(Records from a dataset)
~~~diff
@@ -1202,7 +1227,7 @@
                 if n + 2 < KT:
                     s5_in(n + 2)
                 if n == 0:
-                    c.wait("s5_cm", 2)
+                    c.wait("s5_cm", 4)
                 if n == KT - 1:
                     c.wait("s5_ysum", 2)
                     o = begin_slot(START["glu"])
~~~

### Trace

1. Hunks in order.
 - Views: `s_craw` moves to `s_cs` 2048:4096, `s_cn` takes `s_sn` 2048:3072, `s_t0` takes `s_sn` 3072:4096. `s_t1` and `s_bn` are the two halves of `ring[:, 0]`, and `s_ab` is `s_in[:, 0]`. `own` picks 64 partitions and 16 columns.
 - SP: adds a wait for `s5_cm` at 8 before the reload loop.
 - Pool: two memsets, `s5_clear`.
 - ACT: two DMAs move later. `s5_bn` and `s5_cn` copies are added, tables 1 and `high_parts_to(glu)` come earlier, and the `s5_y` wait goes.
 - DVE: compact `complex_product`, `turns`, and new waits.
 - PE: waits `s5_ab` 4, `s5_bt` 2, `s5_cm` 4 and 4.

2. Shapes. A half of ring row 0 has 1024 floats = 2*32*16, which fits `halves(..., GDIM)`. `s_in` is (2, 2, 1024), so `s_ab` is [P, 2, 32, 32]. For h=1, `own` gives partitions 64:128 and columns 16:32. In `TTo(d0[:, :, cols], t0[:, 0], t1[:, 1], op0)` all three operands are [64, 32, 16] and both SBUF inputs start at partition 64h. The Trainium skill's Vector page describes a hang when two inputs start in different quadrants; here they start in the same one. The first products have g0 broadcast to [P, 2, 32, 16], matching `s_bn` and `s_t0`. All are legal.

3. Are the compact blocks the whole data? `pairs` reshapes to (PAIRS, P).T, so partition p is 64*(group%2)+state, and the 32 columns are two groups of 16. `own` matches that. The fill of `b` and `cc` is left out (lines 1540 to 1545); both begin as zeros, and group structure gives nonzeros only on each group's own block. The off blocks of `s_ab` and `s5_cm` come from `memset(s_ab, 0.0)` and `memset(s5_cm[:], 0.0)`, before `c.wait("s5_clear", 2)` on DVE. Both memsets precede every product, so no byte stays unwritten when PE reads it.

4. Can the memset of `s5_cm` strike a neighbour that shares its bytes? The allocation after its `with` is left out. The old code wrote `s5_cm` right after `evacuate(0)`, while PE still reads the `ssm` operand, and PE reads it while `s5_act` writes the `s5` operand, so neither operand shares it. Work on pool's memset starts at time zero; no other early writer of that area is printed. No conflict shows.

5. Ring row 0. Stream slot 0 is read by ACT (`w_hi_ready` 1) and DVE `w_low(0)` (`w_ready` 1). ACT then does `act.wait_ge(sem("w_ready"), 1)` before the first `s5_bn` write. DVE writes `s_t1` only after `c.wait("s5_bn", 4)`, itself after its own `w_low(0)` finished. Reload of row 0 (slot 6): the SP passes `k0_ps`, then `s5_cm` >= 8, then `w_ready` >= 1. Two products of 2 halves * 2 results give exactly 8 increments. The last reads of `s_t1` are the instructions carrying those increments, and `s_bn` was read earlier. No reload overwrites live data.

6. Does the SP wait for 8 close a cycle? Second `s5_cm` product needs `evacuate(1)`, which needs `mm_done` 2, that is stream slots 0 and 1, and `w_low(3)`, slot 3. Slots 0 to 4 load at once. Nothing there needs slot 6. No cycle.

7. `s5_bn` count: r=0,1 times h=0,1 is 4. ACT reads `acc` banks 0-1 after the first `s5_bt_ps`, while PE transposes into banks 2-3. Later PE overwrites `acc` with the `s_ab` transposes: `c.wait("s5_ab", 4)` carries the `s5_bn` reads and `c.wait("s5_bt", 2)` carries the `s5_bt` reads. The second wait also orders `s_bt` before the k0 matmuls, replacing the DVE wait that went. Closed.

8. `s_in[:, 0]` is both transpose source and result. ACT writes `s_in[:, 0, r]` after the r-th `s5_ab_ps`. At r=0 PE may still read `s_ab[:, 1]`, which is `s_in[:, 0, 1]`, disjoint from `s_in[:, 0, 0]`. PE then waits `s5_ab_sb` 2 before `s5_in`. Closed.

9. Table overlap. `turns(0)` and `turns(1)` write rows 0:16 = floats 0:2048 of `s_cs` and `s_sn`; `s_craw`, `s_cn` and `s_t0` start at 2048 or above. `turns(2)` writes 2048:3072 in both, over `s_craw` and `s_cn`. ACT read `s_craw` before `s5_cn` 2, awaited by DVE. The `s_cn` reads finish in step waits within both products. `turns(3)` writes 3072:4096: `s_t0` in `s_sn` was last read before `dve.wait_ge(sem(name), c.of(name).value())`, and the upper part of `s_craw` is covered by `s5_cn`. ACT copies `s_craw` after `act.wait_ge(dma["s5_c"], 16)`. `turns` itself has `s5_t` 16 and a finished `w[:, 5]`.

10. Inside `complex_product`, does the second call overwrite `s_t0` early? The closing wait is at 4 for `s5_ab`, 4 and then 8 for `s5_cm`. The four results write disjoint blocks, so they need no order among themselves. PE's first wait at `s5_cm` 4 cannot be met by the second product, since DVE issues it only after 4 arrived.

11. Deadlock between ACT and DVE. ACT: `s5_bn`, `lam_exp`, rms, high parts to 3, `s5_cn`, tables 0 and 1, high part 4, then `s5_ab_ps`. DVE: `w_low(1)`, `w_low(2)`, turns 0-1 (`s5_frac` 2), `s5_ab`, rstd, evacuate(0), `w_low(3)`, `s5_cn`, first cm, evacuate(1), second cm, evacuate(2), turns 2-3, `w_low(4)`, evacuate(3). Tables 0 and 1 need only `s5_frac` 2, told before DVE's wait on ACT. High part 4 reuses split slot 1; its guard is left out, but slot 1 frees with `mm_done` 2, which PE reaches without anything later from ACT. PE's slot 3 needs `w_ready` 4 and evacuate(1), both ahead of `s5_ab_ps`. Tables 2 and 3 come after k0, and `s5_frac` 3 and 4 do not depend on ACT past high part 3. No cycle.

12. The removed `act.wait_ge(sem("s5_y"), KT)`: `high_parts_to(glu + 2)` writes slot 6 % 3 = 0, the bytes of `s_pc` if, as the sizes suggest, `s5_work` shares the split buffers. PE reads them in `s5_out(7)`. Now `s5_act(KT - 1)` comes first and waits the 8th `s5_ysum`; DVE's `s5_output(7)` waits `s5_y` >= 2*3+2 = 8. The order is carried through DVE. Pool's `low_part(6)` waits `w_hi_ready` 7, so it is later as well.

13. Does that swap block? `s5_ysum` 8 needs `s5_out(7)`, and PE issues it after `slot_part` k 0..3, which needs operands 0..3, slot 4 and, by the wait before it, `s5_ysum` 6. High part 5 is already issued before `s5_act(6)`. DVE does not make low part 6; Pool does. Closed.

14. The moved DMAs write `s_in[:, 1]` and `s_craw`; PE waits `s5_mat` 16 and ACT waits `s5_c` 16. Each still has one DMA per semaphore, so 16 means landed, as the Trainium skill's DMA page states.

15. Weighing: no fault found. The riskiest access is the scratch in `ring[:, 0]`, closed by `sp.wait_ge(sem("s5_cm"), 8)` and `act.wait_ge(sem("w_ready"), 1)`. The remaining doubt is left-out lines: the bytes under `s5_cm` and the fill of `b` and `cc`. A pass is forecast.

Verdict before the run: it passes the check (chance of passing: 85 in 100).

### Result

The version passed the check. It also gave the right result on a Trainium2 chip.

==

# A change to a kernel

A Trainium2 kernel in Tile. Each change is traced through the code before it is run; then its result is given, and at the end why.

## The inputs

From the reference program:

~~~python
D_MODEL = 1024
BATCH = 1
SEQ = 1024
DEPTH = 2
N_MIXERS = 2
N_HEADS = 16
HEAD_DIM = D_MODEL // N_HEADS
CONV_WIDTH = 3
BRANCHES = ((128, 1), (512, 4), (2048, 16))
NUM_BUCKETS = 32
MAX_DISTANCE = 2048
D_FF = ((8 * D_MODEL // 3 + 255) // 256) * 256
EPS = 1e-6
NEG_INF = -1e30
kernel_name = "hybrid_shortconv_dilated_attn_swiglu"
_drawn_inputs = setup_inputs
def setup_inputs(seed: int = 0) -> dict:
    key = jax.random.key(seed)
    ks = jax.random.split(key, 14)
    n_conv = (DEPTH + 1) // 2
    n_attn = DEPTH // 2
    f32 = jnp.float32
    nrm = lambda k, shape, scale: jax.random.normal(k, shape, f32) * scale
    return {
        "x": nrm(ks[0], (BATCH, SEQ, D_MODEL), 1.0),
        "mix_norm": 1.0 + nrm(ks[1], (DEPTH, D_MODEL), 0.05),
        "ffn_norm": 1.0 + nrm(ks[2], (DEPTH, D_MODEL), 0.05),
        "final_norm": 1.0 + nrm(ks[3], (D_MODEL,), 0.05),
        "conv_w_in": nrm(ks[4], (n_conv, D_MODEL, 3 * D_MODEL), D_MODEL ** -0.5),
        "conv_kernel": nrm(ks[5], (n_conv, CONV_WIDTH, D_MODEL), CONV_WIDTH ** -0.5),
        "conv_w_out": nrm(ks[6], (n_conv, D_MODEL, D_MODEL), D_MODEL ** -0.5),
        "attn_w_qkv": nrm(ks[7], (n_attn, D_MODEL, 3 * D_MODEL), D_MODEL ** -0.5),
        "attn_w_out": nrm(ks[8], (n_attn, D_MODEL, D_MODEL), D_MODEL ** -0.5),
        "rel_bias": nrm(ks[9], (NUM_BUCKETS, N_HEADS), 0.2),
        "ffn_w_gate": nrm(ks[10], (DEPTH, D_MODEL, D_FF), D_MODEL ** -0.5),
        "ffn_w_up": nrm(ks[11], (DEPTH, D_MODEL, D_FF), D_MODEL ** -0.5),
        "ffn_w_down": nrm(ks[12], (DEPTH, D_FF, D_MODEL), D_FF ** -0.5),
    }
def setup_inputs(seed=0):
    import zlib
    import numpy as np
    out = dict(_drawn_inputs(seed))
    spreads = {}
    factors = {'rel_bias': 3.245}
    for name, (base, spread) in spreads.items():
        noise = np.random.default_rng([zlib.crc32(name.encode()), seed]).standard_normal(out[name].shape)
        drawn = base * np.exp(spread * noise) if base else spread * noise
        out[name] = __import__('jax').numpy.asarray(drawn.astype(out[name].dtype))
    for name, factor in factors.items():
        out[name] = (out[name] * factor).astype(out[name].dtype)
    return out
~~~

TO DO: Starting with the line with "is both transpose" above and going on through the line with "9. Table overlap.", transcribe every line exactly, both ends included, and add nothing.

ANSWER BOX:
8. `s_in[:, 0]` is both transpose source and result. ACT writes `s_in[:, 0, r]` after the r-th `s5_ab_ps`. At r=0 PE may still read `s_ab[:, 1]`, which is `s_in[:, 0, 1]`, disjoint from `s_in[:, 0, 0]`. PE then waits `s5_ab_sb` 2 before `s5_in`. Closed.

9. Table overlap. `turns(0)` and `turns(1)` write rows 0:16 = floats 0:2048 of `s_cs` and `s_sn`; `s_craw`, `s_cn` and `s_t0` start at 2048 or above. `turns(2)` writes 2048:3072 in both, over `s_craw` and `s_cn`. ACT read `s_craw` before `s5_cn` 2, awaited by DVE. The `s_cn` reads finish in step waits within both products. `turns(3)` writes 3072:4096: `s_t0` in `s_sn` was last read before `dve.wait_ge(sem(name), c.of(name).value())`, and the upper part of `s_craw` is covered by `s5_cn`. ACT copies `s_craw` after `act.wait_ge(dma["s5_c"], 16)`. `turns` itself has `s5_t` 16 and a finished `w[:, 5]`.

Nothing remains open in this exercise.